* **PROBLEM DETAILS**
Show the lines below that contain the string "prepare".

* **DATA EXCERPTS**
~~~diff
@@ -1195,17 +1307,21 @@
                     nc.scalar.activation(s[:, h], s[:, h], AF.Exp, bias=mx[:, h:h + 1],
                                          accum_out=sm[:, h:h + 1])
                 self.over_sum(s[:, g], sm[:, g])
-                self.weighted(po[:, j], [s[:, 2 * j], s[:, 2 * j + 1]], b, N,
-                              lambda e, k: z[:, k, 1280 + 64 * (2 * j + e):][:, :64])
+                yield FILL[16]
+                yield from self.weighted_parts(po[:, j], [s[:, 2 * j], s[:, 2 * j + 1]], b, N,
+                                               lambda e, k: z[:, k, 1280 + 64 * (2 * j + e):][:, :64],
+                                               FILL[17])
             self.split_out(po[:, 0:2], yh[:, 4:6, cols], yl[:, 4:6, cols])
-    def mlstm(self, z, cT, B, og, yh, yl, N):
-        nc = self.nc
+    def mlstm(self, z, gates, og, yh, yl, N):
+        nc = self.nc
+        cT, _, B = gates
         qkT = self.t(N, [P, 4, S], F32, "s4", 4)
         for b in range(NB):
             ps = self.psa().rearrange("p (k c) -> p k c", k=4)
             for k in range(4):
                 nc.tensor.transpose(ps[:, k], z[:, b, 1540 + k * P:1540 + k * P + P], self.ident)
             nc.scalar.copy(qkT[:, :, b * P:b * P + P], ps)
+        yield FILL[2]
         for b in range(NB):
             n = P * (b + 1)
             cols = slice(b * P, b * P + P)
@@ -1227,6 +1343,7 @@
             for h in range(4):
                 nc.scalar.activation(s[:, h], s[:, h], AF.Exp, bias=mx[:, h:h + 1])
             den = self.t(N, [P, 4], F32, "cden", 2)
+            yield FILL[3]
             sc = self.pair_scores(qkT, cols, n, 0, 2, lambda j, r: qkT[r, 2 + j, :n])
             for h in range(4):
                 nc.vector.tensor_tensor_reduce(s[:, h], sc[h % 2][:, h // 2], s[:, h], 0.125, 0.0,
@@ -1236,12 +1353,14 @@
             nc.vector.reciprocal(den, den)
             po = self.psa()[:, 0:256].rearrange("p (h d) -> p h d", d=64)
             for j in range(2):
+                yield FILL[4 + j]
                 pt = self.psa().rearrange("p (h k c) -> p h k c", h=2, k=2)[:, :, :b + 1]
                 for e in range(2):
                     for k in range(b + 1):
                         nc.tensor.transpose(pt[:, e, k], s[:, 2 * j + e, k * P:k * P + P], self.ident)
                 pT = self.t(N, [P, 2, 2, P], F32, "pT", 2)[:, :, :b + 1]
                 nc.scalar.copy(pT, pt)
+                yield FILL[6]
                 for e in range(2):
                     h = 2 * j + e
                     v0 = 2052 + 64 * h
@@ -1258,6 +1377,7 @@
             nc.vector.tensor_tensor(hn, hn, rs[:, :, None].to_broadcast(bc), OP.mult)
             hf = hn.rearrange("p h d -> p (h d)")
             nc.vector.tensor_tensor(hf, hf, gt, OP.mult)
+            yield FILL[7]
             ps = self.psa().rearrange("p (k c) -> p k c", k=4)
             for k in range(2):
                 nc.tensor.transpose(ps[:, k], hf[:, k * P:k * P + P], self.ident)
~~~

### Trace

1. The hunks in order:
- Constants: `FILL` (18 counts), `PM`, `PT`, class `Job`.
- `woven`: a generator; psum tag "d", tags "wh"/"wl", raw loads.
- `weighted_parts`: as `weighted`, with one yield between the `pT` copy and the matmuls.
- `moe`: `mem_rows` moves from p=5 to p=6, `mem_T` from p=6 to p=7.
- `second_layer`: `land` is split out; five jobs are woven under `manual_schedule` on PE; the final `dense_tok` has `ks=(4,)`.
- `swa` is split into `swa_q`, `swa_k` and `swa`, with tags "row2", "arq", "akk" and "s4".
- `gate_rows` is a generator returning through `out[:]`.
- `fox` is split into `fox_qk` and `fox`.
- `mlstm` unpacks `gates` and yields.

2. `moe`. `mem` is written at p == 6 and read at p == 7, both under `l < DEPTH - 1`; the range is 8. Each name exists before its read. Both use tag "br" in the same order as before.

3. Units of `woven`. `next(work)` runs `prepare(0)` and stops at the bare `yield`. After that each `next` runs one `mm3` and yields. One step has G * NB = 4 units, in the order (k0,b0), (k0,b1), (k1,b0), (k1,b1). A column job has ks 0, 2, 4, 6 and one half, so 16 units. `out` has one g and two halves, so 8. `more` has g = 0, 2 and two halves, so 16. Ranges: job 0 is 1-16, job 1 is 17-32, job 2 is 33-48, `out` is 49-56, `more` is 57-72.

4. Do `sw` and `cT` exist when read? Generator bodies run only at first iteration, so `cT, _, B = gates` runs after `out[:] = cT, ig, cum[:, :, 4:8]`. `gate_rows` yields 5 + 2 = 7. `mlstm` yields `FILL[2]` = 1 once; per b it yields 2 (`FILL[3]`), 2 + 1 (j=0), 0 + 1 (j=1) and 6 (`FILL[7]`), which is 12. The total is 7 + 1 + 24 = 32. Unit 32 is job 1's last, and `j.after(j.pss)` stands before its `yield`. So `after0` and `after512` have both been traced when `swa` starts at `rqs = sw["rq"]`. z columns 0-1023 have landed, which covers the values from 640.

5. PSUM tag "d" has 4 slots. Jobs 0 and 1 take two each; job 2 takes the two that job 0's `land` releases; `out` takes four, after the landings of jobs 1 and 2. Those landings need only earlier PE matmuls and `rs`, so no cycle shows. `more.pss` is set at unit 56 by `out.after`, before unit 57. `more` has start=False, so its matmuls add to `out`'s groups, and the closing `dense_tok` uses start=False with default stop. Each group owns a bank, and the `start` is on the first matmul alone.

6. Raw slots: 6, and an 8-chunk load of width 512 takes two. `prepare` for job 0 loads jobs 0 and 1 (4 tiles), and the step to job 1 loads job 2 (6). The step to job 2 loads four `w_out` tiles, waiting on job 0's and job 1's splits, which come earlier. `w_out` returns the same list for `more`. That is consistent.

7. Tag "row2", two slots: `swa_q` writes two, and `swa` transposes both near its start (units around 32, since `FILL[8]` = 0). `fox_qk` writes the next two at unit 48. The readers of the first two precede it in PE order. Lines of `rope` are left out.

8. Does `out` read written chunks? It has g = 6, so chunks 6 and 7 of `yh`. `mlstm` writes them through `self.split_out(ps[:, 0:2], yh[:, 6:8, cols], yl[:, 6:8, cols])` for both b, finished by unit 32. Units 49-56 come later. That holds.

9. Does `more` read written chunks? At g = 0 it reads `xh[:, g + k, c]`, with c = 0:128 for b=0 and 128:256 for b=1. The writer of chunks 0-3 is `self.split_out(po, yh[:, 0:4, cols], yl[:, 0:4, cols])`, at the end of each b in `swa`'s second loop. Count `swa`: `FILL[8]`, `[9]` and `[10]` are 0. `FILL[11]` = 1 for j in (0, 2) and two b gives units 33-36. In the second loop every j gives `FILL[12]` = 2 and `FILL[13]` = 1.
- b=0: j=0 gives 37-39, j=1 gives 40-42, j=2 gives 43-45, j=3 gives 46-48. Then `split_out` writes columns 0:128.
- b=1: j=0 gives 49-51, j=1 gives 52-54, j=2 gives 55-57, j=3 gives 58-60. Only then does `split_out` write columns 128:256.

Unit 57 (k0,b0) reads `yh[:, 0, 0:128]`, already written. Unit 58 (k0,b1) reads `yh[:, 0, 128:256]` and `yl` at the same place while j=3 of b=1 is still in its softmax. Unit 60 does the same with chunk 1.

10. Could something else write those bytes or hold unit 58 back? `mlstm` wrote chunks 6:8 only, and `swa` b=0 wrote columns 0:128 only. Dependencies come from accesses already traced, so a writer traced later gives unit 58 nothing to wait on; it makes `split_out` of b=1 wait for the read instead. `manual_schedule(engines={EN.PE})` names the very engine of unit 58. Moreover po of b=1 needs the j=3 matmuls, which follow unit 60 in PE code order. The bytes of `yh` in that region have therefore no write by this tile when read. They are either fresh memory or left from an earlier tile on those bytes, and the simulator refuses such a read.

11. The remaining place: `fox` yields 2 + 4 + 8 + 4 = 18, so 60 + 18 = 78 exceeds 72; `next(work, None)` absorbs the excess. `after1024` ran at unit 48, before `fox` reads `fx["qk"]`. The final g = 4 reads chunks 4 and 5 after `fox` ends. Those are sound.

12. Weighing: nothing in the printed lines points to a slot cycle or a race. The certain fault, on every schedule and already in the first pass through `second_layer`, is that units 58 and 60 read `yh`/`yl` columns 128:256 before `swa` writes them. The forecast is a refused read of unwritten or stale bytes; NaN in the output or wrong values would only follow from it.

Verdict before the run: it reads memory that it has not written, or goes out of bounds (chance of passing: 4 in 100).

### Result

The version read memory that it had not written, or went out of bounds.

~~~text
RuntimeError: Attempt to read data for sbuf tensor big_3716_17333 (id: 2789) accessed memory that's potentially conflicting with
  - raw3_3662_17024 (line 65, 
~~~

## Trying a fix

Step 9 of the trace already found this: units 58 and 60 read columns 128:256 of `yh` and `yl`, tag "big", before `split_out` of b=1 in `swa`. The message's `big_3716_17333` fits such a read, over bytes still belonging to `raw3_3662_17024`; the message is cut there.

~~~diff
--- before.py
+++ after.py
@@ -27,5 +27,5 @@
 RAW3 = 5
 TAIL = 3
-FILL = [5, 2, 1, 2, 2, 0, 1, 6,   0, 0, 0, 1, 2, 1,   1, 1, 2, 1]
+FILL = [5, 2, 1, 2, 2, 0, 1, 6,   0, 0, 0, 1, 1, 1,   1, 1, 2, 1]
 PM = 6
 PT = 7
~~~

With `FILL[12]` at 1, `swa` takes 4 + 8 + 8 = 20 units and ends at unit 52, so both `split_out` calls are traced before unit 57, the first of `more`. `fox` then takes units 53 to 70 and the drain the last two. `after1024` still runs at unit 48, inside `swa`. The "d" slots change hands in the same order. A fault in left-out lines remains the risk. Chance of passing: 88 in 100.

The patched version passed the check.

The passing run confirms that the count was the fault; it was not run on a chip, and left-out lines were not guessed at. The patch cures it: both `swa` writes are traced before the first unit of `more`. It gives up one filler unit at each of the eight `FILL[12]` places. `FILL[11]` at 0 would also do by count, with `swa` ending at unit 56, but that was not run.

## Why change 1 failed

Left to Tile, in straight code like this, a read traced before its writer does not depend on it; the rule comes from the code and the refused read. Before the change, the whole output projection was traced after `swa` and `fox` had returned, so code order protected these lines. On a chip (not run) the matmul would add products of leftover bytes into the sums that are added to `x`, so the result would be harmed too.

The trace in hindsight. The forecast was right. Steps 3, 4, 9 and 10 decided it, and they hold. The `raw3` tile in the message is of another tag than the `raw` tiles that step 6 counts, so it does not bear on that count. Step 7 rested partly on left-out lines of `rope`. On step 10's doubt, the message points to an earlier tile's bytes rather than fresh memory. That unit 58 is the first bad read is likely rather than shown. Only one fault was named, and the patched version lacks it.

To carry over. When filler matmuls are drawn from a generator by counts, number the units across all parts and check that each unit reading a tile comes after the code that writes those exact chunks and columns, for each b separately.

* **ANSWER SECTION**
3. Units of `woven`. `next(work)` runs `prepare(0)` and stops at the bare `yield`. After that each `next` runs one `mm3` and yields. One step has G * NB = 4 units, in the order (k0,b0), (k0,b1), (k1,b0), (k1,b1). A column job has ks 0, 2, 4, 6 and one half, so 16 units. `out` has one g and two halves, so 8. `more` has g = 0, 2 and two halves, so 16. Ranges: job 0 is 1-16, job 1 is 17-32, job 2 is 33-48, `out` is 49-56, `more` is 57-72.
6. Raw slots: 6, and an 8-chunk load of width 512 takes two. `prepare` for job 0 loads jobs 0 and 1 (4 tiles), and the step to job 1 loads job 2 (6). The step to job 2 loads four `w_out` tiles, waiting on job 0's and job 1's splits, which come earlier. `w_out` returns the same list for `more`. That is consistent.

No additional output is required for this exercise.